From the data below, copy exactly the lines that lie between the one holding "S) is first" and the one holding "4. B chains.", including both, and nothing more.
==== Supplied entries
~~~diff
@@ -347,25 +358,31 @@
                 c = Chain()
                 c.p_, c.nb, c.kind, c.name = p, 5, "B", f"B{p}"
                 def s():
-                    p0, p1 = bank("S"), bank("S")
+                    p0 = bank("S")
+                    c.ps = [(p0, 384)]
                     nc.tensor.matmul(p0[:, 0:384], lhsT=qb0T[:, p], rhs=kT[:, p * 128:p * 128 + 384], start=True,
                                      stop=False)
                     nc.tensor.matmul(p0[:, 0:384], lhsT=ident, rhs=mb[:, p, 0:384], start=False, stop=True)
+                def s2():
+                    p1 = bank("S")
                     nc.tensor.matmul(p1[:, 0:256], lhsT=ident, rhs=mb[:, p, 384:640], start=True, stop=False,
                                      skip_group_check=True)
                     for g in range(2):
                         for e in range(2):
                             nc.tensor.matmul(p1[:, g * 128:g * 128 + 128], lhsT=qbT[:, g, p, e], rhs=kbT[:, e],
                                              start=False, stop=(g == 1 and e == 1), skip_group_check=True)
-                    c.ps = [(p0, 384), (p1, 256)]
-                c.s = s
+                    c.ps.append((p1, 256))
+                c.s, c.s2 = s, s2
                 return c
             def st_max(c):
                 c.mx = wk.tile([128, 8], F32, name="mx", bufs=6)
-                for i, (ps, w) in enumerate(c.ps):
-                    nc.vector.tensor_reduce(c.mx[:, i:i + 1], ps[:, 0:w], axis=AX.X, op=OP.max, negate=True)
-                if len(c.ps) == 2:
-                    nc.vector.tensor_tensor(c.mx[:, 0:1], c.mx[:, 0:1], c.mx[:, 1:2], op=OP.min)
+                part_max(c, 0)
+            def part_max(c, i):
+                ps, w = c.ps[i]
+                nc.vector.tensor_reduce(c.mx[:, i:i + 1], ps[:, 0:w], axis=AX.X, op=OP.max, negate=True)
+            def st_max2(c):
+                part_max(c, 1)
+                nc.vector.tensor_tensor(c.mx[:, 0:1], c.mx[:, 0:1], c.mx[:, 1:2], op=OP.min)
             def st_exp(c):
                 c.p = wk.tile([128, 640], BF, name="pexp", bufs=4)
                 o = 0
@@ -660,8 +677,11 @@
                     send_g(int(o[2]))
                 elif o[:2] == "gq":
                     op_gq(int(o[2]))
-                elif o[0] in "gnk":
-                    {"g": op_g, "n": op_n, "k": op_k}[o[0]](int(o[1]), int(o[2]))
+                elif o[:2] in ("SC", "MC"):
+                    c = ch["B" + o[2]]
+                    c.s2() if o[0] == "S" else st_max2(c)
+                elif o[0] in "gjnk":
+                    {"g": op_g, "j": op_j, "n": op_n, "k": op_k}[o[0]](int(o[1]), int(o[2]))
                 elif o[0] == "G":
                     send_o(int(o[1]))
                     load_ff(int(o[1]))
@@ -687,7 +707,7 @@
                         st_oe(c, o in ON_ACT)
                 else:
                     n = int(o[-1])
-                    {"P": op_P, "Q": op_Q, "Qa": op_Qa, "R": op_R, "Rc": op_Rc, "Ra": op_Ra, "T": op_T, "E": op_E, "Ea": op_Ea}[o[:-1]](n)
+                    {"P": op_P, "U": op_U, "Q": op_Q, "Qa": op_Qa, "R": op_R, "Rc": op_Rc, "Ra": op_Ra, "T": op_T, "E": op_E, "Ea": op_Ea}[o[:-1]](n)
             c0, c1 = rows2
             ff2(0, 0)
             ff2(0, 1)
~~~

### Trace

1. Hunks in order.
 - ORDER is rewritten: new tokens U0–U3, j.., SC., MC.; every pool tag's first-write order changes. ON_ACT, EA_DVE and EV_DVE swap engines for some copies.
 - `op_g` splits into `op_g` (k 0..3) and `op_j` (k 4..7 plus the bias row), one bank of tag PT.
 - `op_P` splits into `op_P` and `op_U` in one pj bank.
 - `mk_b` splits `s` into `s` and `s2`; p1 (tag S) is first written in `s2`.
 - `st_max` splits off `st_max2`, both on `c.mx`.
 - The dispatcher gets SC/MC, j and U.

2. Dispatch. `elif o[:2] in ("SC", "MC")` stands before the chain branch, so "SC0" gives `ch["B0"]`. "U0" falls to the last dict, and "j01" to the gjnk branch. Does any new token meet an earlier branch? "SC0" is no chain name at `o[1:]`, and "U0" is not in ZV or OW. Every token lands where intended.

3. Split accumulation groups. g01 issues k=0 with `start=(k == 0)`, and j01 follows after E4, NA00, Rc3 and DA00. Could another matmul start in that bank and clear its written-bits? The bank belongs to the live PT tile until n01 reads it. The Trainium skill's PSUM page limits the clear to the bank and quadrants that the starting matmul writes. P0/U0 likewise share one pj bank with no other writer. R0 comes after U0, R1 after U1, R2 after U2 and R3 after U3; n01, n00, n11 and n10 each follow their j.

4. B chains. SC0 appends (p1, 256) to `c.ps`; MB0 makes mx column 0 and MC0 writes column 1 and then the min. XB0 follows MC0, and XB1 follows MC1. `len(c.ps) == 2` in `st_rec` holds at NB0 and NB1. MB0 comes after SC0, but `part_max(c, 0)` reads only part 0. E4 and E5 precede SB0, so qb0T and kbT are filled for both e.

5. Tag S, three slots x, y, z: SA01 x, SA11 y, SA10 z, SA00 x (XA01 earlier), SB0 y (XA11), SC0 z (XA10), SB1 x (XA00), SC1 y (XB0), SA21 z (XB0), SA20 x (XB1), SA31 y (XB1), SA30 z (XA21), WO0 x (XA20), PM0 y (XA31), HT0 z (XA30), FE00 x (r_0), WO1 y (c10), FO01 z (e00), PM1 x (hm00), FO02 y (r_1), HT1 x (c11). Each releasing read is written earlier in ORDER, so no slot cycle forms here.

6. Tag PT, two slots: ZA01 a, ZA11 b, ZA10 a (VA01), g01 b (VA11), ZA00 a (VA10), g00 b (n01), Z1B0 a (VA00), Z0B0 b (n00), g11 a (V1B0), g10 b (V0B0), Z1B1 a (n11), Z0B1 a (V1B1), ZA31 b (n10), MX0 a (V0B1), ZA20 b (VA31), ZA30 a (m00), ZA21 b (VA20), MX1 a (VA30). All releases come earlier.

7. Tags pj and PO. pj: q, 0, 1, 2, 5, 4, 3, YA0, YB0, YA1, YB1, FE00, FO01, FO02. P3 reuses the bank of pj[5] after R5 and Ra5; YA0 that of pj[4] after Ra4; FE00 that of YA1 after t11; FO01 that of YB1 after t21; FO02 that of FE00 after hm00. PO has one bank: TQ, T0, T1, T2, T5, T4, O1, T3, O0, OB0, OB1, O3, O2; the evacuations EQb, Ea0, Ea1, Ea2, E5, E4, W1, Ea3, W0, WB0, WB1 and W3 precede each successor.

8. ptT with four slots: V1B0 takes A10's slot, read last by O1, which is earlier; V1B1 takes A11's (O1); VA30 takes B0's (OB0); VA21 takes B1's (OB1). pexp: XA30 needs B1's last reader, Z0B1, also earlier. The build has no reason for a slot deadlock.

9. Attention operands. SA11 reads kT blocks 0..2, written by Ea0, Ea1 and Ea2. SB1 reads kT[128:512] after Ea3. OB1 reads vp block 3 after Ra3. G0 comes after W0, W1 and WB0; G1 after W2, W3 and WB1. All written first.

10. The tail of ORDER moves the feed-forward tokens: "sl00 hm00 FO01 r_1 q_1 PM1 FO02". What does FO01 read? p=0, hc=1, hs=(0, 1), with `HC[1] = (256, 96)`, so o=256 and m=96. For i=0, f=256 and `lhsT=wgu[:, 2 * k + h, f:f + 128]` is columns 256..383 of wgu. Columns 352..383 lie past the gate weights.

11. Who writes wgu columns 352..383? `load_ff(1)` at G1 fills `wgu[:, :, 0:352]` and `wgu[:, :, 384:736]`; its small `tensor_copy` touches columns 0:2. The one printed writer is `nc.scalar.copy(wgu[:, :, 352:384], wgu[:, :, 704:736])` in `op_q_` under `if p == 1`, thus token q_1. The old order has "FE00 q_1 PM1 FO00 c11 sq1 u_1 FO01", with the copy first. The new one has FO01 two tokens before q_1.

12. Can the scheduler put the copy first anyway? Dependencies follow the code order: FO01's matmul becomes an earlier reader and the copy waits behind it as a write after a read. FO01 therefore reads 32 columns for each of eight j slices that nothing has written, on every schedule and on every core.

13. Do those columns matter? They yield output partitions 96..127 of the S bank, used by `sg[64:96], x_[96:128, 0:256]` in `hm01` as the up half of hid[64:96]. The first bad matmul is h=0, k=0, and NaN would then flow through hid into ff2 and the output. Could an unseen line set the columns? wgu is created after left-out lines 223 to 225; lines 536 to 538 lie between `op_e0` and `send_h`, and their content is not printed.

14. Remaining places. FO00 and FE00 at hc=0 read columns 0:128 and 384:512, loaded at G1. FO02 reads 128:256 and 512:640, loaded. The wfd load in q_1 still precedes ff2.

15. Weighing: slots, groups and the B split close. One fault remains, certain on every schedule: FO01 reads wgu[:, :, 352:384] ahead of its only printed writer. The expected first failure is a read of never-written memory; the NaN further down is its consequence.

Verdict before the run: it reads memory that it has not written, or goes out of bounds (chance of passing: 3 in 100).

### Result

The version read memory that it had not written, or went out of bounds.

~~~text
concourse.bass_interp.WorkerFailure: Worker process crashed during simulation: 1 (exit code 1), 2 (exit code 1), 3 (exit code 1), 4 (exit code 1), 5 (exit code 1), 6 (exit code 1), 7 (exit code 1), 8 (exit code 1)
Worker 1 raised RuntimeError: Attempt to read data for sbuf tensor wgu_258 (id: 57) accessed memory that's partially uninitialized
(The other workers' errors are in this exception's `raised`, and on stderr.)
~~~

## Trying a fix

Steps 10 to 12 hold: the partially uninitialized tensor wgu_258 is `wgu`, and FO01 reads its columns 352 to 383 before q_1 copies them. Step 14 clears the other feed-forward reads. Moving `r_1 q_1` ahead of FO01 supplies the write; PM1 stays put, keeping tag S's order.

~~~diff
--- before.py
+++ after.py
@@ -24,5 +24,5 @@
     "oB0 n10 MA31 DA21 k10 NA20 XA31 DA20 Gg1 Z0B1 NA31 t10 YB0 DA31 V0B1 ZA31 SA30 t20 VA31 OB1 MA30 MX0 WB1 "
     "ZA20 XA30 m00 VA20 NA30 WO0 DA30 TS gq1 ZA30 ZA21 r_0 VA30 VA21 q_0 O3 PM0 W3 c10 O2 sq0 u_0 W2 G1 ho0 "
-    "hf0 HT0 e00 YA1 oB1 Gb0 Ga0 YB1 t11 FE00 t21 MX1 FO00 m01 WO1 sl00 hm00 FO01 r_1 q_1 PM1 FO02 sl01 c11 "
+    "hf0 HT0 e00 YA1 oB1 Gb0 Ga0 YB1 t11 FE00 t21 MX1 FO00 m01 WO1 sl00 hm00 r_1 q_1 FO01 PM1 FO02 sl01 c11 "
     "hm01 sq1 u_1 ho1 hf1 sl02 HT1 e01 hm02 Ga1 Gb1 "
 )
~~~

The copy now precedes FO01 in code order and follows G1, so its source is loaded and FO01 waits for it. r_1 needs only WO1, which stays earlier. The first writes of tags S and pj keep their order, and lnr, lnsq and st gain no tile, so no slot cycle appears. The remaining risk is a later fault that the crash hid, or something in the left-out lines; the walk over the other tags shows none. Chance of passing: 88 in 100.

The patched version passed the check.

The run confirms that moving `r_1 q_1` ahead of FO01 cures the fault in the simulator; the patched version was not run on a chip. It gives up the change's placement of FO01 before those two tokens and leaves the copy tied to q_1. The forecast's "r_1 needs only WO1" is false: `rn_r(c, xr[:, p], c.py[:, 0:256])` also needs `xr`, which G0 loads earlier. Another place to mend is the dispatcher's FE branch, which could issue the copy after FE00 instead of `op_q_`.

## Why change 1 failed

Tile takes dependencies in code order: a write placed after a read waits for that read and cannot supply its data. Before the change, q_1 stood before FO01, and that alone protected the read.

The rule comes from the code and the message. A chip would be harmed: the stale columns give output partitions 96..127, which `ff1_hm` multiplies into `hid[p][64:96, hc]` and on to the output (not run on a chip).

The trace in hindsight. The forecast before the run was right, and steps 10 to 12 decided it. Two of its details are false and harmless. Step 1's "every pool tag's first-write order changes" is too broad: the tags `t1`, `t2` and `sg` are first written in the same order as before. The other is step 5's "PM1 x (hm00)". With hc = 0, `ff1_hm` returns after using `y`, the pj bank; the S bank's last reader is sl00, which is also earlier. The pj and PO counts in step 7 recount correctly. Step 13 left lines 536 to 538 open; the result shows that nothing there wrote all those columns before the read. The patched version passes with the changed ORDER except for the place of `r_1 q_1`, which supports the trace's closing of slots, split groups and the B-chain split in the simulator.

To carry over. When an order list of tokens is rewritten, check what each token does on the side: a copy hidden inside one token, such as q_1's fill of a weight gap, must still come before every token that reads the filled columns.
========
# [Problem solution]
 - `mk_b` splits `s` into `s` and `s2`; p1 (tag S) is first written in `s2`.
 - `st_max` splits off `st_max2`, both on `c.mx`.
 - The dispatcher gets SC/MC, j and U.

2. Dispatch. `elif o[:2] in ("SC", "MC")` stands before the chain branch, so "SC0" gives `ch["B0"]`. "U0" falls to the last dict, and "j01" to the gjnk branch. Does any new token meet an earlier branch? "SC0" is no chain name at `o[1:]`, and "U0" is not in ZV or OW. Every token lands where intended.

3. Split accumulation groups. g01 issues k=0 with `start=(k == 0)`, and j01 follows after E4, NA00, Rc3 and DA00. Could another matmul start in that bank and clear its written-bits? The bank belongs to the live PT tile until n01 reads it. The Trainium skill's PSUM page limits the clear to the bank and quadrants that the starting matmul writes. P0/U0 likewise share one pj bank with no other writer. R0 comes after U0, R1 after U1, R2 after U2 and R3 after U3; n01, n00, n11 and n10 each follow their j.

4. B chains. SC0 appends (p1, 256) to `c.ps`; MB0 makes mx column 0 and MC0 writes column 1 and then the min. XB0 follows MC0, and XB1 follows MC1. `len(c.ps) == 2` in `st_rec` holds at NB0 and NB1. MB0 comes after SC0, but `part_max(c, 0)` reads only part 0. E4 and E5 precede SB0, so qb0T and kbT are filled for both e.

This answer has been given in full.